=== Begin Enclosure ===

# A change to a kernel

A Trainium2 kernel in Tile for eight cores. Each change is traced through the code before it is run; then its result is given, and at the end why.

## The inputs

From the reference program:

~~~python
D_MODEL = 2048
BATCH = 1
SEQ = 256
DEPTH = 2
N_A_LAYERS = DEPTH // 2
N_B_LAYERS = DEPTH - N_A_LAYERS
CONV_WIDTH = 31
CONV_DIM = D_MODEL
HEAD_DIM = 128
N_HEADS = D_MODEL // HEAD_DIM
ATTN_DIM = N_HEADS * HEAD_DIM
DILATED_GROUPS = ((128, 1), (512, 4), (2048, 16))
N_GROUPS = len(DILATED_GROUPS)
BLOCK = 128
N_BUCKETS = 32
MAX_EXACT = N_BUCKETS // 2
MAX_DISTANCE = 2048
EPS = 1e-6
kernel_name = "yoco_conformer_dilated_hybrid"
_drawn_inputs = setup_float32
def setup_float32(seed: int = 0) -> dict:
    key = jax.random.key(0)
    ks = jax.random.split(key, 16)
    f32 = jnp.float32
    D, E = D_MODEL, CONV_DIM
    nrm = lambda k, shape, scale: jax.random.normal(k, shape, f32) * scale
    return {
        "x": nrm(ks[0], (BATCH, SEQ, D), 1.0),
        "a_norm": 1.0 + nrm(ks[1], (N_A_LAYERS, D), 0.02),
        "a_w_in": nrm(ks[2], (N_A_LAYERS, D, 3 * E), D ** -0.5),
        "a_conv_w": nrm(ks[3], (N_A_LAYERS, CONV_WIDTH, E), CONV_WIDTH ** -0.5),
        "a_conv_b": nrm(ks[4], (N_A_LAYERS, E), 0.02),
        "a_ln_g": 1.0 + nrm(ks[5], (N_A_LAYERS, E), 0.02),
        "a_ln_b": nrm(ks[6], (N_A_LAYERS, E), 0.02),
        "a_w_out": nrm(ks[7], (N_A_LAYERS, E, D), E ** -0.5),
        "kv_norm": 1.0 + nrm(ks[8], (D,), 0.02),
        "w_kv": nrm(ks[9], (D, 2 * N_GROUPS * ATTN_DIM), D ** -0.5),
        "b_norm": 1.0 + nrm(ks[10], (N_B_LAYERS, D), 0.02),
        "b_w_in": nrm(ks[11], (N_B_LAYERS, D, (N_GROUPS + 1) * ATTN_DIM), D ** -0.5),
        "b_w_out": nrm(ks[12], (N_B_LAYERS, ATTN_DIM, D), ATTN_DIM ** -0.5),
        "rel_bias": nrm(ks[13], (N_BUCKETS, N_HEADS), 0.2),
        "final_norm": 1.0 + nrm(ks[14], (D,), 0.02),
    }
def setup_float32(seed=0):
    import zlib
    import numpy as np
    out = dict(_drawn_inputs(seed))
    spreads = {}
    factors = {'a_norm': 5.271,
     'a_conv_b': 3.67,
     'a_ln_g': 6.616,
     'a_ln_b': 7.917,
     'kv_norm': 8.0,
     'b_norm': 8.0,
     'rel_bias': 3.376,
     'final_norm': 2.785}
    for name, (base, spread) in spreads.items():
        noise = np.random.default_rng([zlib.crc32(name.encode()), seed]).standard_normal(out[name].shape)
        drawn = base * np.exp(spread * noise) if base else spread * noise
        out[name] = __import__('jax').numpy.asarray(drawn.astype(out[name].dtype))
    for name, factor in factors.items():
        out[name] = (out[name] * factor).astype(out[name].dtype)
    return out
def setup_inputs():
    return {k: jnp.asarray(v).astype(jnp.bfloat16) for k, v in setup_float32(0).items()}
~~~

=== End Enclosure ===

Restate every entry word for word.

# A change to a kernel

A Trainium2 kernel in Tile for eight cores. Each change is traced through the code before it is run; then its result is given, and at the end why.

## The inputs

From the reference program:

~~~python
D_MODEL = 2048
BATCH = 1
SEQ = 256
DEPTH = 2
N_A_LAYERS = DEPTH // 2
N_B_LAYERS = DEPTH - N_A_LAYERS
CONV_WIDTH = 31
CONV_DIM = D_MODEL
HEAD_DIM = 128
N_HEADS = D_MODEL // HEAD_DIM
ATTN_DIM = N_HEADS * HEAD_DIM
DILATED_GROUPS = ((128, 1), (512, 4), (2048, 16))
N_GROUPS = len(DILATED_GROUPS)
BLOCK = 128
N_BUCKETS = 32
MAX_EXACT = N_BUCKETS // 2
MAX_DISTANCE = 2048
EPS = 1e-6
kernel_name = "yoco_conformer_dilated_hybrid"
_drawn_inputs = setup_float32
def setup_float32(seed: int = 0) -> dict:
    key = jax.random.key(0)
    ks = jax.random.split(key, 16)
    f32 = jnp.float32
    D, E = D_MODEL, CONV_DIM
    nrm = lambda k, shape, scale: jax.random.normal(k, shape, f32) * scale
    return {
        "x": nrm(ks[0], (BATCH, SEQ, D), 1.0),
        "a_norm": 1.0 + nrm(ks[1], (N_A_LAYERS, D), 0.02),
        "a_w_in": nrm(ks[2], (N_A_LAYERS, D, 3 * E), D ** -0.5),
        "a_conv_w": nrm(ks[3], (N_A_LAYERS, CONV_WIDTH, E), CONV_WIDTH ** -0.5),
        "a_conv_b": nrm(ks[4], (N_A_LAYERS, E), 0.02),
        "a_ln_g": 1.0 + nrm(ks[5], (N_A_LAYERS, E), 0.02),
        "a_ln_b": nrm(ks[6], (N_A_LAYERS, E), 0.02),
        "a_w_out": nrm(ks[7], (N_A_LAYERS, E, D), E ** -0.5),
        "kv_norm": 1.0 + nrm(ks[8], (D,), 0.02),
        "w_kv": nrm(ks[9], (D, 2 * N_GROUPS * ATTN_DIM), D ** -0.5),
        "b_norm": 1.0 + nrm(ks[10], (N_B_LAYERS, D), 0.02),
        "b_w_in": nrm(ks[11], (N_B_LAYERS, D, (N_GROUPS + 1) * ATTN_DIM), D ** -0.5),
        "b_w_out": nrm(ks[12], (N_B_LAYERS, ATTN_DIM, D), ATTN_DIM ** -0.5),
        "rel_bias": nrm(ks[13], (N_BUCKETS, N_HEADS), 0.2),
        "final_norm": 1.0 + nrm(ks[14], (D,), 0.02),
    }
def setup_float32(seed=0):
    import zlib
    import numpy as np
    out = dict(_drawn_inputs(seed))
    spreads = {}
    factors = {'a_norm': 5.271,
     'a_conv_b': 3.67,
     'a_ln_g': 6.616,
     'a_ln_b': 7.917,
     'kv_norm': 8.0,
     'b_norm': 8.0,
     'rel_bias': 3.376,
     'final_norm': 2.785}
    for name, (base, spread) in spreads.items():
        noise = np.random.default_rng([zlib.crc32(name.encode()), seed]).standard_normal(out[name].shape)
        drawn = base * np.exp(spread * noise) if base else spread * noise
        out[name] = __import__('jax').numpy.asarray(drawn.astype(out[name].dtype))
    for name, factor in factors.items():
        out[name] = (out[name] * factor).astype(out[name].dtype)
    return out
def setup_inputs():
    return {k: jnp.asarray(v).astype(jnp.bfloat16) for k, v in setup_float32(0).items()}
~~~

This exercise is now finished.